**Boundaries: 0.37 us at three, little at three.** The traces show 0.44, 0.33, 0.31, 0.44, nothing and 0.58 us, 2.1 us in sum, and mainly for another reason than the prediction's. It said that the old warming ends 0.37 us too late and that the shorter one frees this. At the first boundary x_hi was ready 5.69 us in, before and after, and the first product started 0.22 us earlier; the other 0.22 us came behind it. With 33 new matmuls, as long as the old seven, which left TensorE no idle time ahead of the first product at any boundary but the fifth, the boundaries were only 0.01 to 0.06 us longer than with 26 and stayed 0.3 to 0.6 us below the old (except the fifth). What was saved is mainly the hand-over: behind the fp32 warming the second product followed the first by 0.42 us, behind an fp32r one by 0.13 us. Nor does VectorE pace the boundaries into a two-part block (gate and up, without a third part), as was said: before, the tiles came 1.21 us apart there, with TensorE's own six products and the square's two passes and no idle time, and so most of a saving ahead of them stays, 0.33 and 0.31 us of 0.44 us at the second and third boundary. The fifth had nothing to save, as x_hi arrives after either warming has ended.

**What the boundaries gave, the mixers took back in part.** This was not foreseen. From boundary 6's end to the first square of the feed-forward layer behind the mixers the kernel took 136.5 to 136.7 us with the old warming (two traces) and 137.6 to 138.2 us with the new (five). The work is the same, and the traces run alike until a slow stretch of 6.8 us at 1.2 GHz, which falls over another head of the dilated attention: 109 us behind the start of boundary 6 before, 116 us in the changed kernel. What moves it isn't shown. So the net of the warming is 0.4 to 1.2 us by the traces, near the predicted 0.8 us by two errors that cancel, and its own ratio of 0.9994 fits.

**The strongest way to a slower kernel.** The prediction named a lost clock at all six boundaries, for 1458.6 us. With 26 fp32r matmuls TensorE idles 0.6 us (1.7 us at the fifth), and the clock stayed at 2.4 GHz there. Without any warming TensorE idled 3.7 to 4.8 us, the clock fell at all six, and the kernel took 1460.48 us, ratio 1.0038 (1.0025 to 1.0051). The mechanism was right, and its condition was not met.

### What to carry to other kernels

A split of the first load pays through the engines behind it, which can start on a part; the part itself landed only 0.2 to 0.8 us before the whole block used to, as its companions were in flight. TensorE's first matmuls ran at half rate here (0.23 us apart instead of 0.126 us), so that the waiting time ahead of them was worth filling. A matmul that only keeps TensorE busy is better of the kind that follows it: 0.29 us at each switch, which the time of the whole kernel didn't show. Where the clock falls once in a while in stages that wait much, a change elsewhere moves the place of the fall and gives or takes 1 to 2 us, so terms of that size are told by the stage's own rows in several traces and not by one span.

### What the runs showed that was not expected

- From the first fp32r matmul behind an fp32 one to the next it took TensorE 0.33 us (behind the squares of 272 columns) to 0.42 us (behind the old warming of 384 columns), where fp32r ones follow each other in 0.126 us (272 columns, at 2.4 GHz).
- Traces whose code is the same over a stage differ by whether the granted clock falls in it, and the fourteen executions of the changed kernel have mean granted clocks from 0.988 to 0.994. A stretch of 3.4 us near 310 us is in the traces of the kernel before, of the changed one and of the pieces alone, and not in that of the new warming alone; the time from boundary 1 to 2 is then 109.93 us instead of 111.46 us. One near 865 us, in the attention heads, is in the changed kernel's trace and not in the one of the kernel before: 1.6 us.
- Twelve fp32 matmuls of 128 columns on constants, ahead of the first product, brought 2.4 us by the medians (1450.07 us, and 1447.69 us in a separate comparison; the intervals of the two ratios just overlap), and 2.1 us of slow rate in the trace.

════════════════════

HOW TO COMPLETE THIS TASK — Using the data above, restate every record word for word.

OUTPUT FOR THIS EXERCISE —
**Boundaries: 0.37 us at three, little at three.** The traces show 0.44, 0.33, 0.31, 0.44, nothing and 0.58 us, 2.1 us in sum, and mainly for another reason than the prediction's. It said that the old warming ends 0.37 us too late and that the shorter one frees this. At the first boundary x_hi was ready 5.69 us in, before and after, and the first product started 0.22 us earlier; the other 0.22 us came behind it. With 33 new matmuls, as long as the old seven, which left TensorE no idle time ahead of the first product at any boundary but the fifth, the boundaries were only 0.01 to 0.06 us longer than with 26 and stayed 0.3 to 0.6 us below the old (except the fifth). What was saved is mainly the hand-over: behind the fp32 warming the second product followed the first by 0.42 us, behind an fp32r one by 0.13 us. Nor does VectorE pace the boundaries into a two-part block (gate and up, without a third part), as was said: before, the tiles came 1.21 us apart there, with TensorE's own six products and the square's two passes and no idle time, and so most of a saving ahead of them stays, 0.33 and 0.31 us of 0.44 us at the second and third boundary. The fifth had nothing to save, as x_hi arrives after either warming has ended.

**What the boundaries gave, the mixers took back in part.** This was not foreseen. From boundary 6's end to the first square of the feed-forward layer behind the mixers the kernel took 136.5 to 136.7 us with the old warming (two traces) and 137.6 to 138.2 us with the new (five). The work is the same, and the traces run alike until a slow stretch of 6.8 us at 1.2 GHz, which falls over another head of the dilated attention: 109 us behind the start of boundary 6 before, 116 us in the changed kernel. What moves it isn't shown. So the net of the warming is 0.4 to 1.2 us by the traces, near the predicted 0.8 us by two errors that cancel, and its own ratio of 0.9994 fits.

**The strongest way to a slower kernel.** The prediction named a lost clock at all six boundaries, for 1458.6 us. With 26 fp32r matmuls TensorE idles 0.6 us (1.7 us at the fifth), and the clock stayed at 2.4 GHz there. Without any warming TensorE idled 3.7 to 4.8 us, the clock fell at all six, and the kernel took 1460.48 us, ratio 1.0038 (1.0025 to 1.0051). The mechanism was right, and its condition was not met.

### What to carry to other kernels

A split of the first load pays through the engines behind it, which can start on a part; the part itself landed only 0.2 to 0.8 us before the whole block used to, as its companions were in flight. TensorE's first matmuls ran at half rate here (0.23 us apart instead of 0.126 us), so that the waiting time ahead of them was worth filling. A matmul that only keeps TensorE busy is better of the kind that follows it: 0.29 us at each switch, which the time of the whole kernel didn't show. Where the clock falls once in a while in stages that wait much, a change elsewhere moves the place of the fall and gives or takes 1 to 2 us, so terms of that size are told by the stage's own rows in several traces and not by one span.

### What the runs showed that was not expected

- From the first fp32r matmul behind an fp32 one to the next it took TensorE 0.33 us (behind the squares of 272 columns) to 0.42 us (behind the old warming of 384 columns), where fp32r ones follow each other in 0.126 us (272 columns, at 2.4 GHz).
- Traces whose code is the same over a stage differ by whether the granted clock falls in it, and the fourteen executions of the changed kernel have mean granted clocks from 0.988 to 0.994. A stretch of 3.4 us near 310 us is in the traces of the kernel before, of the changed one and of the pieces alone, and not in that of the new warming alone; the time from boundary 1 to 2 is then 109.93 us instead of 111.46 us. One near 865 us, in the attention heads, is in the changed kernel's trace and not in the one of the kernel before: 1.6 us.
- Twelve fp32 matmuls of 128 columns on constants, ahead of the first product, brought 2.4 us by the medians (1450.07 us, and 1447.69 us in a separate comparison; the intervals of the two ratios just overlap), and 2.1 us of slow rate in the trace.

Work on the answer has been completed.